*Problem to work on:*
Report back every line below that carries the word "True".
********
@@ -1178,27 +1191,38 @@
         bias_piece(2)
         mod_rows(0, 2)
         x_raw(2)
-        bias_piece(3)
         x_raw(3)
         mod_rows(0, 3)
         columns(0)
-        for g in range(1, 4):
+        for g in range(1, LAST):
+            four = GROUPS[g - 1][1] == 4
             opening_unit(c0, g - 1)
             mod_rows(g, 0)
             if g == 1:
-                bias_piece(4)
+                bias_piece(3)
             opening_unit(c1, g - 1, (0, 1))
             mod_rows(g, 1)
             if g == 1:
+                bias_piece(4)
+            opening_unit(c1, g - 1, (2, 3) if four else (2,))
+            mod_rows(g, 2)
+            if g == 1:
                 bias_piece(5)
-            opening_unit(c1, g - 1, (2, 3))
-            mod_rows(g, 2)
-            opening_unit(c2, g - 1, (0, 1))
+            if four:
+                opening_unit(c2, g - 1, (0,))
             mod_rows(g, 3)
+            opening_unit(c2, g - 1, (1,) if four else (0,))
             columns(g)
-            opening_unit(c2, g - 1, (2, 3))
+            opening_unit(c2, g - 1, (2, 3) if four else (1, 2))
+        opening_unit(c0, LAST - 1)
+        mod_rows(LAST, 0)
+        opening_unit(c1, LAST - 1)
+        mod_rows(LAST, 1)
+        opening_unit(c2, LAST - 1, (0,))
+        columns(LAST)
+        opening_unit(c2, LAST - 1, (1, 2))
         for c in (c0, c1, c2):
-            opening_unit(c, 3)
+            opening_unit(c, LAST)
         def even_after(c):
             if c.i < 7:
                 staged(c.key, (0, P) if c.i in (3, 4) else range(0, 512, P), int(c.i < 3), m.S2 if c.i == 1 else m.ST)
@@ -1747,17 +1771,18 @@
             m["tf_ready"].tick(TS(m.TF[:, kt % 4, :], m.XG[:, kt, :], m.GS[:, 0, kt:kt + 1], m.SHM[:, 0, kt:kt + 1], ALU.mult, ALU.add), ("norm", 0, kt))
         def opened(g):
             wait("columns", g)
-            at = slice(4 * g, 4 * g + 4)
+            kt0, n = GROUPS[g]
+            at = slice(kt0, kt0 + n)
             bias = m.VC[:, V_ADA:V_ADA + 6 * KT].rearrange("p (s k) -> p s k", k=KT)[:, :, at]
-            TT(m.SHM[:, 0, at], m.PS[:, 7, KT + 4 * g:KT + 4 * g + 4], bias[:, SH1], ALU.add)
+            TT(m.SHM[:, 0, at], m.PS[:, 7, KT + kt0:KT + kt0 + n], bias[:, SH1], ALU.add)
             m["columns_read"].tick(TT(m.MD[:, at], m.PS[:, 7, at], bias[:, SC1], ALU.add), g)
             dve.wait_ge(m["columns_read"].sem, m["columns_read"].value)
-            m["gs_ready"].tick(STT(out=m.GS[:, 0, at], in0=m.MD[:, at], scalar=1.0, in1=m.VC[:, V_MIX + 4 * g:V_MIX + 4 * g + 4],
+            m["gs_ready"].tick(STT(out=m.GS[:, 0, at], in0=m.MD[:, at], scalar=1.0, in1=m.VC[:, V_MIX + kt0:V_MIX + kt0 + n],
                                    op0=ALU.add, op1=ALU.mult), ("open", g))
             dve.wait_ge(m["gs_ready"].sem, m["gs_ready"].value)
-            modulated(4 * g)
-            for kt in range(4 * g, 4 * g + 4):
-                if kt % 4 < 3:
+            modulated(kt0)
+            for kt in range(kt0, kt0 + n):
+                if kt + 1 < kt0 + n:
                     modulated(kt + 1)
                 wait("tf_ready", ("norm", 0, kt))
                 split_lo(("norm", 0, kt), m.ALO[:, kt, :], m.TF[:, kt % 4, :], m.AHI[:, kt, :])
********
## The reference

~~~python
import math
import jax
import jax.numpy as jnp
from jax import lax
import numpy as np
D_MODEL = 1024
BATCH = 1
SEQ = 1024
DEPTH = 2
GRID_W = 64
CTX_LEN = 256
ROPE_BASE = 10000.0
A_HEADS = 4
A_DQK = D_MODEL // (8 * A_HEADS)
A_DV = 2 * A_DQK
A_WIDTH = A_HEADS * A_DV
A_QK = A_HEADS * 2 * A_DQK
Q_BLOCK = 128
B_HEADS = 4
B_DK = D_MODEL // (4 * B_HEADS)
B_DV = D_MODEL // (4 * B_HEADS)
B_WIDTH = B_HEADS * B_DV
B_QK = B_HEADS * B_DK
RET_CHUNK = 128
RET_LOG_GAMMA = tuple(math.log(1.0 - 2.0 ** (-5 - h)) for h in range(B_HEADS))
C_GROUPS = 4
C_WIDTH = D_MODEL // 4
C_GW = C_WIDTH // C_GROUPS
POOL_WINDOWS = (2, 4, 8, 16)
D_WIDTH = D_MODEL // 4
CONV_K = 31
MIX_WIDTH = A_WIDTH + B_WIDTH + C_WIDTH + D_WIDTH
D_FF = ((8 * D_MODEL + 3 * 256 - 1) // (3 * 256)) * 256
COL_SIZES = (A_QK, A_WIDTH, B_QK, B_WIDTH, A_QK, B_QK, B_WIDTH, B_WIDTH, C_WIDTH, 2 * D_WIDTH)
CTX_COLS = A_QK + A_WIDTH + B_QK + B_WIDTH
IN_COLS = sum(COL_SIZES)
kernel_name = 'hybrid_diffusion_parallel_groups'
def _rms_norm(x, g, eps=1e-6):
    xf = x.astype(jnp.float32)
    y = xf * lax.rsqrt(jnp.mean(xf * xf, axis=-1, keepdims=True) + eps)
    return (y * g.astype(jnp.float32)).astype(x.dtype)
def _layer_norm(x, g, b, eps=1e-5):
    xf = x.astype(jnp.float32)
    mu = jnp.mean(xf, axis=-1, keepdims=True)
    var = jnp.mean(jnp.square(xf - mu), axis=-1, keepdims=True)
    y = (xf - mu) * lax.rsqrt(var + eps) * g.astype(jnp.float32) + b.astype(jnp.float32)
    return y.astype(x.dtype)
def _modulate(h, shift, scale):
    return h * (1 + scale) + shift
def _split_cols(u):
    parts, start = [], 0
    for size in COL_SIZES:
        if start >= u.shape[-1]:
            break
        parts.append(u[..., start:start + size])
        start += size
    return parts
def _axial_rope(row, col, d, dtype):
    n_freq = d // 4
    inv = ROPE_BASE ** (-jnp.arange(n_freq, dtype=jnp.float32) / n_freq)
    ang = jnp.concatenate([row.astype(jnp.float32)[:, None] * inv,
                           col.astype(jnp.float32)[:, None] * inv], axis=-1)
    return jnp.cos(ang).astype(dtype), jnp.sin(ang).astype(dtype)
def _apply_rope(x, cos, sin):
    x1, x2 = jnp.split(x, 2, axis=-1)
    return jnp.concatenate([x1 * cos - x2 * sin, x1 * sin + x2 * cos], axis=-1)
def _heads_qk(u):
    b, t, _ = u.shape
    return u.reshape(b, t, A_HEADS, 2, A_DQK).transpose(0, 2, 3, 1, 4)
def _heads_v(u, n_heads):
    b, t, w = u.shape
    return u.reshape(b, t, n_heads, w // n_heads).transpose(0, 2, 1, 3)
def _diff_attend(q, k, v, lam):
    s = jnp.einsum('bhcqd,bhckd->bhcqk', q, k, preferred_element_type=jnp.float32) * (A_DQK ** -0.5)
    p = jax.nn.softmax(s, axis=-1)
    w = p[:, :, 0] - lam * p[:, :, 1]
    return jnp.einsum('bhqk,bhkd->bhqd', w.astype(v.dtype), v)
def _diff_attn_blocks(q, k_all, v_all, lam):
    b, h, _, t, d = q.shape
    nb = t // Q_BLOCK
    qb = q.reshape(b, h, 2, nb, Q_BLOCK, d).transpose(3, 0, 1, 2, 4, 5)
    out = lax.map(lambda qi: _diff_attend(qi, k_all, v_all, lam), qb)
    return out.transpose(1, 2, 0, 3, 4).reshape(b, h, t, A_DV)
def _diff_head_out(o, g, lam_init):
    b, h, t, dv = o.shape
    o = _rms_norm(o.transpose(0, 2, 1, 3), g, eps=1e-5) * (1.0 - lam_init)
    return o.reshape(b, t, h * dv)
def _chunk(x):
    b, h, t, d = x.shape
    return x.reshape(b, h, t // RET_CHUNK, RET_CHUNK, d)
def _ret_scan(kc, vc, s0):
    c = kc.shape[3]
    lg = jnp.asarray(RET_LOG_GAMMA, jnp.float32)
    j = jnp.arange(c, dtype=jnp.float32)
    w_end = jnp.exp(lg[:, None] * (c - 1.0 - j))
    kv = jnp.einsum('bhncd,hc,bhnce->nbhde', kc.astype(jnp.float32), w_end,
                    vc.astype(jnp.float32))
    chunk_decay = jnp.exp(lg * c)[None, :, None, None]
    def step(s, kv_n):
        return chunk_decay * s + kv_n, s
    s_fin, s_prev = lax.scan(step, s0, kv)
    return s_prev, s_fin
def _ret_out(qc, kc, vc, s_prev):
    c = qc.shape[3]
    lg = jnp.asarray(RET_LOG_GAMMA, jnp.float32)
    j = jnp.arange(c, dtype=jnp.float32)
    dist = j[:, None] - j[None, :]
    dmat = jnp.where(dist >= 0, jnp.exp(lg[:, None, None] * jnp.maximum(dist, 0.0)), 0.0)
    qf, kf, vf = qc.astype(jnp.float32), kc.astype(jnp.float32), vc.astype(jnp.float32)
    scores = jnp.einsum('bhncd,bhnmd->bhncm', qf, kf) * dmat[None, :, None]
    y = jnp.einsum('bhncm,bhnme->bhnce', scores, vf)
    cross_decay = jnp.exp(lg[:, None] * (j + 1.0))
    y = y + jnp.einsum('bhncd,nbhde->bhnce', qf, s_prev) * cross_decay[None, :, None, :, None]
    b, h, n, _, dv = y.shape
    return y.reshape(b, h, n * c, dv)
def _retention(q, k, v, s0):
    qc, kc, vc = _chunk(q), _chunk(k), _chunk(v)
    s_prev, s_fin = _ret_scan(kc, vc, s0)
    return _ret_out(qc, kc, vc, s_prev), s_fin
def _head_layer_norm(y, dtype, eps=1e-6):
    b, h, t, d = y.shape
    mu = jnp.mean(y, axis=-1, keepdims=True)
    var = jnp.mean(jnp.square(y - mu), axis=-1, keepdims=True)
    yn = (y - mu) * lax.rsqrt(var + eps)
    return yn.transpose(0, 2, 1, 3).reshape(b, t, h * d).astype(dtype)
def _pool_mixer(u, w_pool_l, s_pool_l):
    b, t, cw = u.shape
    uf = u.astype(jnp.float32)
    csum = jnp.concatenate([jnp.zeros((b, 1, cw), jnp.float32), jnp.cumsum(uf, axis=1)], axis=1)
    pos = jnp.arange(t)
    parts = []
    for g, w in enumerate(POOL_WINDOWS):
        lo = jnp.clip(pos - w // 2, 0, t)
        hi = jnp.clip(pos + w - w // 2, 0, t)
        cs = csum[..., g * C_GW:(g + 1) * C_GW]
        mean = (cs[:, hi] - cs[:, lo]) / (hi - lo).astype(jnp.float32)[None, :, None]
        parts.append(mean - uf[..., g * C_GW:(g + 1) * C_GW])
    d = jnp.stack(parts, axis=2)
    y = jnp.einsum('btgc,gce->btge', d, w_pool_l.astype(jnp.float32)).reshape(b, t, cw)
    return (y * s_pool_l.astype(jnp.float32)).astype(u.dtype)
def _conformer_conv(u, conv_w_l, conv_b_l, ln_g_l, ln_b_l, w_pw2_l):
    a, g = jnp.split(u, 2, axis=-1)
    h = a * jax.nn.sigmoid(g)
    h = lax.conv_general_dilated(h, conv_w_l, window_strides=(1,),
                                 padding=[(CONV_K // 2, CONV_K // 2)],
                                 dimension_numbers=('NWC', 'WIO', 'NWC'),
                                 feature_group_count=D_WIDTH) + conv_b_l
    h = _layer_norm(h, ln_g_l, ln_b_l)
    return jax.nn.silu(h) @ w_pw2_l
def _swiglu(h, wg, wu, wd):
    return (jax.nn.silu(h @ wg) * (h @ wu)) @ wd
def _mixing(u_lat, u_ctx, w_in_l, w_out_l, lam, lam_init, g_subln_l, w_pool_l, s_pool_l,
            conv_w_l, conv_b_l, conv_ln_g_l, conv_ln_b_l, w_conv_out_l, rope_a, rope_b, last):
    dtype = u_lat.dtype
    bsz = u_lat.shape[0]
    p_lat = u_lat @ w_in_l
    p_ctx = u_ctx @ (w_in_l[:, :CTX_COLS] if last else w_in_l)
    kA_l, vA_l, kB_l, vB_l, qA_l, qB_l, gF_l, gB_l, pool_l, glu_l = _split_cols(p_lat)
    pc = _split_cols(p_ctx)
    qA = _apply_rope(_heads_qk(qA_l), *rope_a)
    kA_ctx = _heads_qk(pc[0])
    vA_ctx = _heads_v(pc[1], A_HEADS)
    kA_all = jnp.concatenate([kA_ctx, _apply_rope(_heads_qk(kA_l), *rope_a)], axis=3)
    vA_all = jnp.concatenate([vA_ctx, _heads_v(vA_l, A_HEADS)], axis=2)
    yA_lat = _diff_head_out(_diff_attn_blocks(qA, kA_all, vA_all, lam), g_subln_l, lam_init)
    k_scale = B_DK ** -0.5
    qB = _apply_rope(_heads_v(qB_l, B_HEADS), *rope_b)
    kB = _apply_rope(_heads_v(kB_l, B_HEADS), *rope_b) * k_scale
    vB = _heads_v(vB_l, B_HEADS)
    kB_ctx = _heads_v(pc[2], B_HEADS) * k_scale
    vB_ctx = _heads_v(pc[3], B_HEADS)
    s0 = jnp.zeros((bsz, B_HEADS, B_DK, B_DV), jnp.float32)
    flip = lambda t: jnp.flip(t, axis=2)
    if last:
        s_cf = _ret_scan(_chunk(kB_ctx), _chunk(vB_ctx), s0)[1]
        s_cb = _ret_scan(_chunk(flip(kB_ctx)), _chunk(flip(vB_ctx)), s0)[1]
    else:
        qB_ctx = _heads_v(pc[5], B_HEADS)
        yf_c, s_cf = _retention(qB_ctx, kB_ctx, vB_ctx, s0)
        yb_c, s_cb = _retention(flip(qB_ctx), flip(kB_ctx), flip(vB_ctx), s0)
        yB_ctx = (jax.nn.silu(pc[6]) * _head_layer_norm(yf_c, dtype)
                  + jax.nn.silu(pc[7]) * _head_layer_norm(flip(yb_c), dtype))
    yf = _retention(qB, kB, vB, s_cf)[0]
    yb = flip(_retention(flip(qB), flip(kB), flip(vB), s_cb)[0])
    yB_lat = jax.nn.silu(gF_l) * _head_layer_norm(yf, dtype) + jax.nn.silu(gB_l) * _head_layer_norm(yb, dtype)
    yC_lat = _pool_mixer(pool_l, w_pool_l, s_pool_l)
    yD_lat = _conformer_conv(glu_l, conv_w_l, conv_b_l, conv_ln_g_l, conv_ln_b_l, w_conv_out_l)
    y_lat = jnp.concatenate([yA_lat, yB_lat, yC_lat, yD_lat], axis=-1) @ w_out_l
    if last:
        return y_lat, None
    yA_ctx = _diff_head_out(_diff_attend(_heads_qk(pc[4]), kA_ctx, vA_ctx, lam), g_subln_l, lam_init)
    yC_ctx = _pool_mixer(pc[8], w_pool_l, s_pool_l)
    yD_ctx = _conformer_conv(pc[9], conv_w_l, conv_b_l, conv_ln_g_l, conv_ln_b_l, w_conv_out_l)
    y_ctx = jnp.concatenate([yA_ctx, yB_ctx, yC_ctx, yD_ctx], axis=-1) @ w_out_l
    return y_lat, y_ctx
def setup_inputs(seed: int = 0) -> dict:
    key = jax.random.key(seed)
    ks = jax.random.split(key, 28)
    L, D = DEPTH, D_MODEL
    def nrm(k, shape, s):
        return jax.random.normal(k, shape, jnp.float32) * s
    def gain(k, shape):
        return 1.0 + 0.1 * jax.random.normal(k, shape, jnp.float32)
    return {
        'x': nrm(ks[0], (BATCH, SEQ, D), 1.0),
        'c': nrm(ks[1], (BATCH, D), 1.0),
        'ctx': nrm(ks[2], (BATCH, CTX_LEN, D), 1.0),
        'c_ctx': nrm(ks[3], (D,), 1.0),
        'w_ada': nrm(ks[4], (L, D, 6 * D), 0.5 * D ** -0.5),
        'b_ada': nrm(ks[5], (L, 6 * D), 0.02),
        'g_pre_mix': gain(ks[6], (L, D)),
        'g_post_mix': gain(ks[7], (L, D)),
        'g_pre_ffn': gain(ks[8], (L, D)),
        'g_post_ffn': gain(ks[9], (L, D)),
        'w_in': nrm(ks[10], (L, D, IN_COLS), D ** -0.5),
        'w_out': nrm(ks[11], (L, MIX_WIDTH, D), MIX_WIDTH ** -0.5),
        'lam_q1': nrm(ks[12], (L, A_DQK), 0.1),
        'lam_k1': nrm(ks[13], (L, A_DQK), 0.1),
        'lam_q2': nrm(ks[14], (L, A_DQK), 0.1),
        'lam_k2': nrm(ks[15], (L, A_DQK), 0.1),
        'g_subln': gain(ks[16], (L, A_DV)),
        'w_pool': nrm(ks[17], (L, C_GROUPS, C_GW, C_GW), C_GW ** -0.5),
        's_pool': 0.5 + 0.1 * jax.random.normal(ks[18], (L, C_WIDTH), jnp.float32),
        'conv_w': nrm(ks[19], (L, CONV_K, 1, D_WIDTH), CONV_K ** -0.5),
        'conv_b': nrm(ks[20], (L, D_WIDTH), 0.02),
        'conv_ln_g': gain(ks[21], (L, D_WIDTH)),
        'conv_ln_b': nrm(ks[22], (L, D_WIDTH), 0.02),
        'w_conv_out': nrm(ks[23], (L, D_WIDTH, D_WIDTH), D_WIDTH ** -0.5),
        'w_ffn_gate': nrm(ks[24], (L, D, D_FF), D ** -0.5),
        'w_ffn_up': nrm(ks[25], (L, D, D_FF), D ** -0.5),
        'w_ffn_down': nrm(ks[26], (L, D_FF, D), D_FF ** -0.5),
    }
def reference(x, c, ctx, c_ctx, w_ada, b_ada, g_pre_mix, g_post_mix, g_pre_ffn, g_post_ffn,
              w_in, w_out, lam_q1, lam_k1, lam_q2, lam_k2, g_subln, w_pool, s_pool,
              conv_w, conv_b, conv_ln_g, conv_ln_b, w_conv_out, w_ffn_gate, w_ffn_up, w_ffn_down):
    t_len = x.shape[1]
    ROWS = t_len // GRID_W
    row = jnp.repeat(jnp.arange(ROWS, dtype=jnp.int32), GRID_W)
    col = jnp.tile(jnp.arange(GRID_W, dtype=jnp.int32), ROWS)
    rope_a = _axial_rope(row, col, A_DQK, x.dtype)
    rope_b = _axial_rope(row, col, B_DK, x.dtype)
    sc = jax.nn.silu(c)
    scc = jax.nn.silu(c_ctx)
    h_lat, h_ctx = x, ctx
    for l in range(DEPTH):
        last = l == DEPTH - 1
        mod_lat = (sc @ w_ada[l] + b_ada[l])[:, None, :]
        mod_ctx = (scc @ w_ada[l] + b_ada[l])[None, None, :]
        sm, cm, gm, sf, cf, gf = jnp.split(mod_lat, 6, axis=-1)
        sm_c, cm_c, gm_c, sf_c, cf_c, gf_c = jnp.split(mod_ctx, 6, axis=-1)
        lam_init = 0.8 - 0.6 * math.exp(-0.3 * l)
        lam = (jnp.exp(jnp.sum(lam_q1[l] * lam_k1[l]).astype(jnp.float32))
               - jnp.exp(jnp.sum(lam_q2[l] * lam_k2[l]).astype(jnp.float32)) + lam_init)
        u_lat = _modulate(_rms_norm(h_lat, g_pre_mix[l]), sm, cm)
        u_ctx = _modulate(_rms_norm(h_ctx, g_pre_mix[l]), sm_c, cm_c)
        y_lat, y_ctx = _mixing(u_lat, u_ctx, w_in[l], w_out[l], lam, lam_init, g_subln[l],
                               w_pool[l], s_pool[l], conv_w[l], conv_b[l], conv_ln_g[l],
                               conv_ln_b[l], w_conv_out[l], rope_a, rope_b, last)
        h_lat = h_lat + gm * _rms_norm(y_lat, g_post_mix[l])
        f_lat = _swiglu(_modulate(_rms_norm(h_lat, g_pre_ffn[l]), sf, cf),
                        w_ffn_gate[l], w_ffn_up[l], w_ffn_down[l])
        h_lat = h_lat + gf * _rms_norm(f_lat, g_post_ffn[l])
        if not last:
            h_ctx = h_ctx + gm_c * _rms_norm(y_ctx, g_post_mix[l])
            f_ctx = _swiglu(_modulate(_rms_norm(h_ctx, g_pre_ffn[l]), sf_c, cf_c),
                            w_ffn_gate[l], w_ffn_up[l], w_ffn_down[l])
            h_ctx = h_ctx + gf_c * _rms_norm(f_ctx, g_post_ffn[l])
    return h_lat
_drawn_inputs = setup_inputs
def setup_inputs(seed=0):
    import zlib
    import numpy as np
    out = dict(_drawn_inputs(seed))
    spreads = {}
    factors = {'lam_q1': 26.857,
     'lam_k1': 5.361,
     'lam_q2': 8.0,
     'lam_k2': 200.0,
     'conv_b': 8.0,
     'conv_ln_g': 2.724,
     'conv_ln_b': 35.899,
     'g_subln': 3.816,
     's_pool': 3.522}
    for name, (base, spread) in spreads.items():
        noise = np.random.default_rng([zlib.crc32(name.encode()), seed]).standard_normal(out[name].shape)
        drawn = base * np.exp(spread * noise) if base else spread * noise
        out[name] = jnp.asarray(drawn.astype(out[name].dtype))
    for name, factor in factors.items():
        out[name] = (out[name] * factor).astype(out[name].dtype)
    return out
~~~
********
*Answer section:*
    y = xf * lax.rsqrt(jnp.mean(xf * xf, axis=-1, keepdims=True) + eps)
    mu = jnp.mean(xf, axis=-1, keepdims=True)
    var = jnp.mean(jnp.square(xf - mu), axis=-1, keepdims=True)
    mu = jnp.mean(y, axis=-1, keepdims=True)
    var = jnp.mean(jnp.square(y - mu), axis=-1, keepdims=True)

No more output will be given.